• _WORK TASK_
Of the entries below, copy only those lines that contain the word "ended".
* * * * * * *
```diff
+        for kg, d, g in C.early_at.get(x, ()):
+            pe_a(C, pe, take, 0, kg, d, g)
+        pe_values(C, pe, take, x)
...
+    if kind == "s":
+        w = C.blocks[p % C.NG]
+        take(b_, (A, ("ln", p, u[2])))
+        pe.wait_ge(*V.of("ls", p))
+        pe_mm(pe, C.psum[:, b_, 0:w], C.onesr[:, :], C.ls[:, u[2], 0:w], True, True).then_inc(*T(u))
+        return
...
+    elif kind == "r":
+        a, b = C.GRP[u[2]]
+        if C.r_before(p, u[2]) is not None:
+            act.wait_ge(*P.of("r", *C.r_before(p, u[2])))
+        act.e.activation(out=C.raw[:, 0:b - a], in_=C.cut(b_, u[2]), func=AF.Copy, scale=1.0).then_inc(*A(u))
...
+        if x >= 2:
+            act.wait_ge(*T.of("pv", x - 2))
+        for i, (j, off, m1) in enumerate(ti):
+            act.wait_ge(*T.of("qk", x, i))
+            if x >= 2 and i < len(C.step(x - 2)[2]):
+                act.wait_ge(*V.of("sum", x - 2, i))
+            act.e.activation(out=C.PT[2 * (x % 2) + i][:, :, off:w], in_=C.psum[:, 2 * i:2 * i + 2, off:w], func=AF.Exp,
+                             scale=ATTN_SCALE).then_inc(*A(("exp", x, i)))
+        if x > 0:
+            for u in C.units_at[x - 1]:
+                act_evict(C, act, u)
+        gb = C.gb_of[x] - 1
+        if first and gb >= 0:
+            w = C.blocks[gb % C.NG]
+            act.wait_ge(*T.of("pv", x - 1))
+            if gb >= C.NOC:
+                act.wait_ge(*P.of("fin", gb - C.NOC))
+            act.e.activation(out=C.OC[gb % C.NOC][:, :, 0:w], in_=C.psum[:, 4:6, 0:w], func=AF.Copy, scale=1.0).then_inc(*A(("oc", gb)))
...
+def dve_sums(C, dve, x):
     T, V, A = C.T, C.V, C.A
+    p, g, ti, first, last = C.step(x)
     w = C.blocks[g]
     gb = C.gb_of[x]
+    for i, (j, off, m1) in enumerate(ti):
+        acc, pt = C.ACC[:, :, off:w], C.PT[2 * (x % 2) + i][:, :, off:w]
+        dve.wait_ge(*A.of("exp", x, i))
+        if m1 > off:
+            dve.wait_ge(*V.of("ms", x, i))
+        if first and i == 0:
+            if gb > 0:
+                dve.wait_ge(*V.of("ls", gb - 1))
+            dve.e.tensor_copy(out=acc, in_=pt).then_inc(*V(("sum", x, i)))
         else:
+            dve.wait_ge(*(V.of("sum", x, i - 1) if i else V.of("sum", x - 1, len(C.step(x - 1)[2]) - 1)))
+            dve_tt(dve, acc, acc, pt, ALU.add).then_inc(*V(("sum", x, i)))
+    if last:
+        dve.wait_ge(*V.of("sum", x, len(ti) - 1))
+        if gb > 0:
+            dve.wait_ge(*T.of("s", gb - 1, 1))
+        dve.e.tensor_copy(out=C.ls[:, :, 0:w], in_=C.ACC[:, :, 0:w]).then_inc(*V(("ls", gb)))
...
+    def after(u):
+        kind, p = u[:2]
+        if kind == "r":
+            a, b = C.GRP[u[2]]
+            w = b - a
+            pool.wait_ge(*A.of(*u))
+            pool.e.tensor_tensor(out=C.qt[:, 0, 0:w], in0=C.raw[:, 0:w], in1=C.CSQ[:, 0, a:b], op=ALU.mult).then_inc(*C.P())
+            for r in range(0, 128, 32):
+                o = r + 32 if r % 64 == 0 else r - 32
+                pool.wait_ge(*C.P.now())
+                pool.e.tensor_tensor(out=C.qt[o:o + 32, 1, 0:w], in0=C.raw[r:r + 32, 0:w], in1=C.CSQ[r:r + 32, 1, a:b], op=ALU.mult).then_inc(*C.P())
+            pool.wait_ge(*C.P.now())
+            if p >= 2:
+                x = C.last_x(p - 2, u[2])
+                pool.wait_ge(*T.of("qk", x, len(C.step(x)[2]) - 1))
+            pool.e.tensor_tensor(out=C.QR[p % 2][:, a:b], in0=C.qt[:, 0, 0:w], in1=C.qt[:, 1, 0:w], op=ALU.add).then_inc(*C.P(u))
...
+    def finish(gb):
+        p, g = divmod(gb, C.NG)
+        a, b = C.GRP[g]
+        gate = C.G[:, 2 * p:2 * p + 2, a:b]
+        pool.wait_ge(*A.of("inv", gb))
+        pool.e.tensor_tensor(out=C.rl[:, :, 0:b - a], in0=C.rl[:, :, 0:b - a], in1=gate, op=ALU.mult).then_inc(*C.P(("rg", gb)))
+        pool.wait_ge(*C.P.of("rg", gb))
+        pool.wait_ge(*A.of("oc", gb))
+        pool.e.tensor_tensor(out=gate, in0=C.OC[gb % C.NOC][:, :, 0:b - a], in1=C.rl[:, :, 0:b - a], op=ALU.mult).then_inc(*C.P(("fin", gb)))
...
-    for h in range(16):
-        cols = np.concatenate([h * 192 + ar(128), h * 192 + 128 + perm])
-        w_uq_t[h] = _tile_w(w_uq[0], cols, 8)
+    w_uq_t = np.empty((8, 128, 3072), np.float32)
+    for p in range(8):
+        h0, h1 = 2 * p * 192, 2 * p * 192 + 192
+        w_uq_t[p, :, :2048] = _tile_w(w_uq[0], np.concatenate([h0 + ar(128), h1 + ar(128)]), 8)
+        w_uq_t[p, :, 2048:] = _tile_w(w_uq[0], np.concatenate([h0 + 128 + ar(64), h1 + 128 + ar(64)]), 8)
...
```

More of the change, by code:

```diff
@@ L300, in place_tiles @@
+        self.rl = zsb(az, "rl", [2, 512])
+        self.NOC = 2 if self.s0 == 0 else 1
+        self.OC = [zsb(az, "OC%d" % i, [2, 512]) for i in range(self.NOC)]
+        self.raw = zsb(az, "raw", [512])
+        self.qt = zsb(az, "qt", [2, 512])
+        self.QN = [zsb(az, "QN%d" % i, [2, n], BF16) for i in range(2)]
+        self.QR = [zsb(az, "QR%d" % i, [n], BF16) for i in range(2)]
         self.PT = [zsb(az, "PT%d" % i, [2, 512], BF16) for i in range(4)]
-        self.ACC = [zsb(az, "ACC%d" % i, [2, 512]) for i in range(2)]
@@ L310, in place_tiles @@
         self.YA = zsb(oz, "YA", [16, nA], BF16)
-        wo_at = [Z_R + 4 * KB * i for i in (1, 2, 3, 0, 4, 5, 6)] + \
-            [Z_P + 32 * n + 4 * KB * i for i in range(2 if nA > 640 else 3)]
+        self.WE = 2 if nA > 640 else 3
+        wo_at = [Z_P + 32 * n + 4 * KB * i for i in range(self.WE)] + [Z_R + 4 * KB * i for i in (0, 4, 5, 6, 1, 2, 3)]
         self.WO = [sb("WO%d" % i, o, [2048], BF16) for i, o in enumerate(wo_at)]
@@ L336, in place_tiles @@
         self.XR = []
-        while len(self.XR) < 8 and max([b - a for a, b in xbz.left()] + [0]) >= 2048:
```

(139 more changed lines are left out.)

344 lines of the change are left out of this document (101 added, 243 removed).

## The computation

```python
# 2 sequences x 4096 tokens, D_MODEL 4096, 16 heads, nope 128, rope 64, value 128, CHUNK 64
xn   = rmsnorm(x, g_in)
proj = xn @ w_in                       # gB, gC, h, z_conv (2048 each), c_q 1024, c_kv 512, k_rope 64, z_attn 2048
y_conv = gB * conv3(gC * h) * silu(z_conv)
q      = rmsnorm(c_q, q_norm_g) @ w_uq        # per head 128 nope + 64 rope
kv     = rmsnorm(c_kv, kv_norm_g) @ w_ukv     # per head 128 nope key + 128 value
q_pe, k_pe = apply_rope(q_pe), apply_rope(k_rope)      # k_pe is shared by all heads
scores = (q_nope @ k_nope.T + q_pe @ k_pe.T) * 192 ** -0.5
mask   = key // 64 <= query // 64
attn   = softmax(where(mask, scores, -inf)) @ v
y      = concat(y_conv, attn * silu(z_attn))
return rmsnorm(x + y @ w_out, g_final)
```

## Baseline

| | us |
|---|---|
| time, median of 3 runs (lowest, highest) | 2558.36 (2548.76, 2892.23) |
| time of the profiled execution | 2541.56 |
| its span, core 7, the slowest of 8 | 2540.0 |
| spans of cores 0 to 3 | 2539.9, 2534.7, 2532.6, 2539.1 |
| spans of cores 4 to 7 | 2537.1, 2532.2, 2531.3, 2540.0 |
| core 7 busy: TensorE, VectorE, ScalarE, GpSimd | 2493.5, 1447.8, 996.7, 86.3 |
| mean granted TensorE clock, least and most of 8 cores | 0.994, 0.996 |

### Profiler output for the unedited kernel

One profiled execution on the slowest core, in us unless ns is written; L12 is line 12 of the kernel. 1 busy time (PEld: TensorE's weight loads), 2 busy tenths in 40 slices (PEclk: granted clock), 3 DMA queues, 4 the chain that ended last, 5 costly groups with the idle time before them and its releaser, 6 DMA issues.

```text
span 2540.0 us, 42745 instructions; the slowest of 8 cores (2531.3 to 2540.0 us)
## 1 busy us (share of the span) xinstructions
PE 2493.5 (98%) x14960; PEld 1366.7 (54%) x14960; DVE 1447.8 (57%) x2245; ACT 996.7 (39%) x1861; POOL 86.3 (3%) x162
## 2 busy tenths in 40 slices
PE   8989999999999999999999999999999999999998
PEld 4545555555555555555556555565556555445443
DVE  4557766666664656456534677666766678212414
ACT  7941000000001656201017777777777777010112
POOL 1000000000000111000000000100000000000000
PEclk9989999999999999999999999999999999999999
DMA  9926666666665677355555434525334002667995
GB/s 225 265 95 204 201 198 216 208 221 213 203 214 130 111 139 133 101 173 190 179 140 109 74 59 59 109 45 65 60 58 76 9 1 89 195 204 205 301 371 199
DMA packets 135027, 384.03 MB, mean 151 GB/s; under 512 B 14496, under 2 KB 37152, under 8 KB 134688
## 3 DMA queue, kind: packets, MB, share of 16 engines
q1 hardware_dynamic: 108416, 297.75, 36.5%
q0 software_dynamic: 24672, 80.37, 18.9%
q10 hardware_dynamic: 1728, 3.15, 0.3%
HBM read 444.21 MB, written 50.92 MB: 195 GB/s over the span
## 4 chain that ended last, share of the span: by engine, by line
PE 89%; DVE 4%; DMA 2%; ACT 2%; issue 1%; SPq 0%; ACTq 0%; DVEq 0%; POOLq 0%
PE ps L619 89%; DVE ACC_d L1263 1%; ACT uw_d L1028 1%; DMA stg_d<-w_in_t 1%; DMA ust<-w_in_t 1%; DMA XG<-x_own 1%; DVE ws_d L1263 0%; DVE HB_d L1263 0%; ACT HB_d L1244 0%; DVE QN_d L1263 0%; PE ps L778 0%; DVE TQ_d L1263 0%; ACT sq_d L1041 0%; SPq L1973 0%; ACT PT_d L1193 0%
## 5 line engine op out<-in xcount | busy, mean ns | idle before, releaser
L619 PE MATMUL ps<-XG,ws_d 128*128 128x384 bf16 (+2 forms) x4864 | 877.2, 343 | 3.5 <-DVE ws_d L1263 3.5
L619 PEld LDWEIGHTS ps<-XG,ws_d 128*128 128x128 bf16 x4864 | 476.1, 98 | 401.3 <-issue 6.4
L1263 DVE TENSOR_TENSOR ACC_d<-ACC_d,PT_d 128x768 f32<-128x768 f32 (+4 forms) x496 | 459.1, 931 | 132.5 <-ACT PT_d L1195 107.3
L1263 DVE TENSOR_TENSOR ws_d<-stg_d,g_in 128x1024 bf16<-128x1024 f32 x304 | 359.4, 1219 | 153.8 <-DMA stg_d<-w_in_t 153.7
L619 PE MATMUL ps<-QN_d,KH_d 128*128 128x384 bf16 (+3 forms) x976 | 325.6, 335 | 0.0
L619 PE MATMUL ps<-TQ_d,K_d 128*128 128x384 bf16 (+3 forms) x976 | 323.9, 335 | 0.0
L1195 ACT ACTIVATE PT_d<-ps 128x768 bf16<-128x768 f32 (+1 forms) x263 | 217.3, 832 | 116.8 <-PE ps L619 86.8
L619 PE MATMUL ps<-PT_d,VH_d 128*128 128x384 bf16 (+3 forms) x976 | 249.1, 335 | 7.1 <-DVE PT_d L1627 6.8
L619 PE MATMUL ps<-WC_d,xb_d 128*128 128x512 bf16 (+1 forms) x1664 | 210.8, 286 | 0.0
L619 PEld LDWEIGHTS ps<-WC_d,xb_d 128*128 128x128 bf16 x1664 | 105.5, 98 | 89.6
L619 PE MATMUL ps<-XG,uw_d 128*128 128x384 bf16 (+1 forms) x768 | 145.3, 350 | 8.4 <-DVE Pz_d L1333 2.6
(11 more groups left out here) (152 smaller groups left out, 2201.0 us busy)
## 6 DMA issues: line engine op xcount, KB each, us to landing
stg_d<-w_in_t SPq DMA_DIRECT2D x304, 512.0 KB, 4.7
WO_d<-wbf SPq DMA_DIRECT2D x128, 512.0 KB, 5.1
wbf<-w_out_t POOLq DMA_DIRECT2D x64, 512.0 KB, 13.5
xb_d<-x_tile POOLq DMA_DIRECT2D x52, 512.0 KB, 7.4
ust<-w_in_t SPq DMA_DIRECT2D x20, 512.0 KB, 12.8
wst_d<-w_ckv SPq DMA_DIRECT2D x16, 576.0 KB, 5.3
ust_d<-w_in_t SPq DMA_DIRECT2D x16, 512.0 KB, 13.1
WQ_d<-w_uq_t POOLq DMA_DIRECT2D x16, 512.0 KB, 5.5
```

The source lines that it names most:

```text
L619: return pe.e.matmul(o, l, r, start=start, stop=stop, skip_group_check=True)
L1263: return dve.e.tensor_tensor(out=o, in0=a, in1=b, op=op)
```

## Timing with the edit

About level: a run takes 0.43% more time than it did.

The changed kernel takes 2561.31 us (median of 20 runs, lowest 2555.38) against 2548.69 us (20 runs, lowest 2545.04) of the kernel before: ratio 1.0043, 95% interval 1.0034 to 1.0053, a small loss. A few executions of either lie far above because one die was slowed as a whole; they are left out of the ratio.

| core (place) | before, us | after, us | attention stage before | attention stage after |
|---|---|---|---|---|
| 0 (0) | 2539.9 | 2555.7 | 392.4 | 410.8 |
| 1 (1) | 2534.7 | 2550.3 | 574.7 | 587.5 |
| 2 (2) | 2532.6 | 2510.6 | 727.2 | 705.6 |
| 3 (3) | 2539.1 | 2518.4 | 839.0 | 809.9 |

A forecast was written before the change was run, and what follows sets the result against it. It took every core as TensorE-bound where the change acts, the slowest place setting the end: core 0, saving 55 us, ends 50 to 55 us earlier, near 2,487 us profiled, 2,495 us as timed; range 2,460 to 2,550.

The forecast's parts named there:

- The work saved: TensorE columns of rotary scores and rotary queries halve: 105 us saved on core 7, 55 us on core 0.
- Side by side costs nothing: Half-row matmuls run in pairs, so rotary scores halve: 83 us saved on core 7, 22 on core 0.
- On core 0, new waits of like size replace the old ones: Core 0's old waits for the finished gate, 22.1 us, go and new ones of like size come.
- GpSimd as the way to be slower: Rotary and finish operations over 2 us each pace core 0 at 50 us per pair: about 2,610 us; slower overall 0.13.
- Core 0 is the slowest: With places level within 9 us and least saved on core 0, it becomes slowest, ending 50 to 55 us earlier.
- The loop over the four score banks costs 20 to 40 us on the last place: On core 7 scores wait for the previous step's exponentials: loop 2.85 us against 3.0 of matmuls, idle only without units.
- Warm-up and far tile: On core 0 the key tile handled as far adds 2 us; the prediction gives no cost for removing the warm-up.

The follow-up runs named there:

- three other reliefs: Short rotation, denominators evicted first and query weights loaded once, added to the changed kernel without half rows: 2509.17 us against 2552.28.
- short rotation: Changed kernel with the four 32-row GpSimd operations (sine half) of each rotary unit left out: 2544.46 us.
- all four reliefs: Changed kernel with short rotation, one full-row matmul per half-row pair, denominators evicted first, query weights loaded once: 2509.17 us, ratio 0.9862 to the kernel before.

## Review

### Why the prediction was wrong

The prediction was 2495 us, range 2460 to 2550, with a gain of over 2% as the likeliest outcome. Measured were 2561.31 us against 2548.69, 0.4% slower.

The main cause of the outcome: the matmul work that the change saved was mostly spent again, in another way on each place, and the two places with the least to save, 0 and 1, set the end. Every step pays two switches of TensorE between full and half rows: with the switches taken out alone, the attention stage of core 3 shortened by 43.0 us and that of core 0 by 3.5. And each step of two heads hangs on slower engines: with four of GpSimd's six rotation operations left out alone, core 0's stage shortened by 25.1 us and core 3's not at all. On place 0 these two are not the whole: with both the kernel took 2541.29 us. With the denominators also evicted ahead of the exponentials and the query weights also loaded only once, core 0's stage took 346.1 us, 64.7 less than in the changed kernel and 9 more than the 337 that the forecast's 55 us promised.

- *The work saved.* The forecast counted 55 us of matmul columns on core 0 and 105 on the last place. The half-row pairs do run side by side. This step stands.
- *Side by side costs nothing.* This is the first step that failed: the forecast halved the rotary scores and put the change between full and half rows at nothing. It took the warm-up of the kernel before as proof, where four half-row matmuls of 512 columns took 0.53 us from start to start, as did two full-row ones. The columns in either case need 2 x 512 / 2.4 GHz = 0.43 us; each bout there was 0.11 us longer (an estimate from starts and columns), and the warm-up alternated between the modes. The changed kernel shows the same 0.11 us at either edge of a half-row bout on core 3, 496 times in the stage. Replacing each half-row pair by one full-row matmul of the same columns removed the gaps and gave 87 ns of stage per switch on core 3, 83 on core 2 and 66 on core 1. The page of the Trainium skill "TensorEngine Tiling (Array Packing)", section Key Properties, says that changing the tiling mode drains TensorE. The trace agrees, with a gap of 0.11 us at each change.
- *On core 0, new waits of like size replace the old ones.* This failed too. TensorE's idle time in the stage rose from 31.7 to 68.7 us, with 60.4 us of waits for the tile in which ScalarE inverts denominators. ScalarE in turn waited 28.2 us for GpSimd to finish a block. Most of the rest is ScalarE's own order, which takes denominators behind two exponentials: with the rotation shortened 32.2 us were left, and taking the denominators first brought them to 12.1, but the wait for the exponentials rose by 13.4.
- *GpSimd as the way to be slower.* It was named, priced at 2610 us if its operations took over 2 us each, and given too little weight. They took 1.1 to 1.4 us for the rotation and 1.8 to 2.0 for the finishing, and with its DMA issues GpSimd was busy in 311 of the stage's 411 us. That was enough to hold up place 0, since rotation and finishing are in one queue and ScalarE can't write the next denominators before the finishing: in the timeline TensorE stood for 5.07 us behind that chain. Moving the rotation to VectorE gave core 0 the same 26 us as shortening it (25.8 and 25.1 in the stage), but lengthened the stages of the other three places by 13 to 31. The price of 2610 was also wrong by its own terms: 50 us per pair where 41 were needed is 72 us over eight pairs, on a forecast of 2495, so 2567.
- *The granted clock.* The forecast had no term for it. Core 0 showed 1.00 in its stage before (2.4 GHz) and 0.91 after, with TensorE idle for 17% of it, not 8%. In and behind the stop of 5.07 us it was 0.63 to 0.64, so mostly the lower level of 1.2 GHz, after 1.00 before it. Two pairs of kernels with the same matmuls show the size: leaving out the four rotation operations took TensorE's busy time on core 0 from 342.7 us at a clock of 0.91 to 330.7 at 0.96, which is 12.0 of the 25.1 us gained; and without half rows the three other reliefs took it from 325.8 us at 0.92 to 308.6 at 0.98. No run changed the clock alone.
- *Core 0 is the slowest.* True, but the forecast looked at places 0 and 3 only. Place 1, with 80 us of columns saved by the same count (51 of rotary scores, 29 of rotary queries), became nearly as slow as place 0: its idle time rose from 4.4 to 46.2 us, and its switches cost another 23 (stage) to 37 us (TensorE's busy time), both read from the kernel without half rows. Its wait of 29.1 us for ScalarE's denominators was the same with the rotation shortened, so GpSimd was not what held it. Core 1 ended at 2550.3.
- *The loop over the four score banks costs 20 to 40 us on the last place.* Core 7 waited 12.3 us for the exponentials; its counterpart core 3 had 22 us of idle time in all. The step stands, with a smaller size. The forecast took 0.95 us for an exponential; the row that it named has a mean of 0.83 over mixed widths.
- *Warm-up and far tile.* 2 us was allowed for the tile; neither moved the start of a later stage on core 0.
* * * * * * *
• _WRITTEN ANSWER_
One profiled execution on the slowest core, in us unless ns is written; L12 is line 12 of the kernel. 1 busy time (PEld: TensorE's weight loads), 2 busy tenths in 40 slices (PEclk: granted clock), 3 DMA queues, 4 the chain that ended last, 5 costly groups with the idle time before them and its releaser, 6 DMA issues.
## 4 chain that ended last, share of the span: by engine, by line
- *Core 0 is the slowest.* True, but the forecast looked at places 0 and 3 only. Place 1, with 80 us of columns saved by the same count (51 of rotary scores, 29 of rotary queries), became nearly as slow as place 0: its idle time rose from 4.4 to 46.2 us, and its switches cost another 23 (stage) to 37 us (TensorE's busy time), both read from the kernel without half rows. Its wait of 29.1 us for ScalarE's denominators was the same with the rotation shortened, so GpSimd was not what held it. Core 1 ended at 2550.3.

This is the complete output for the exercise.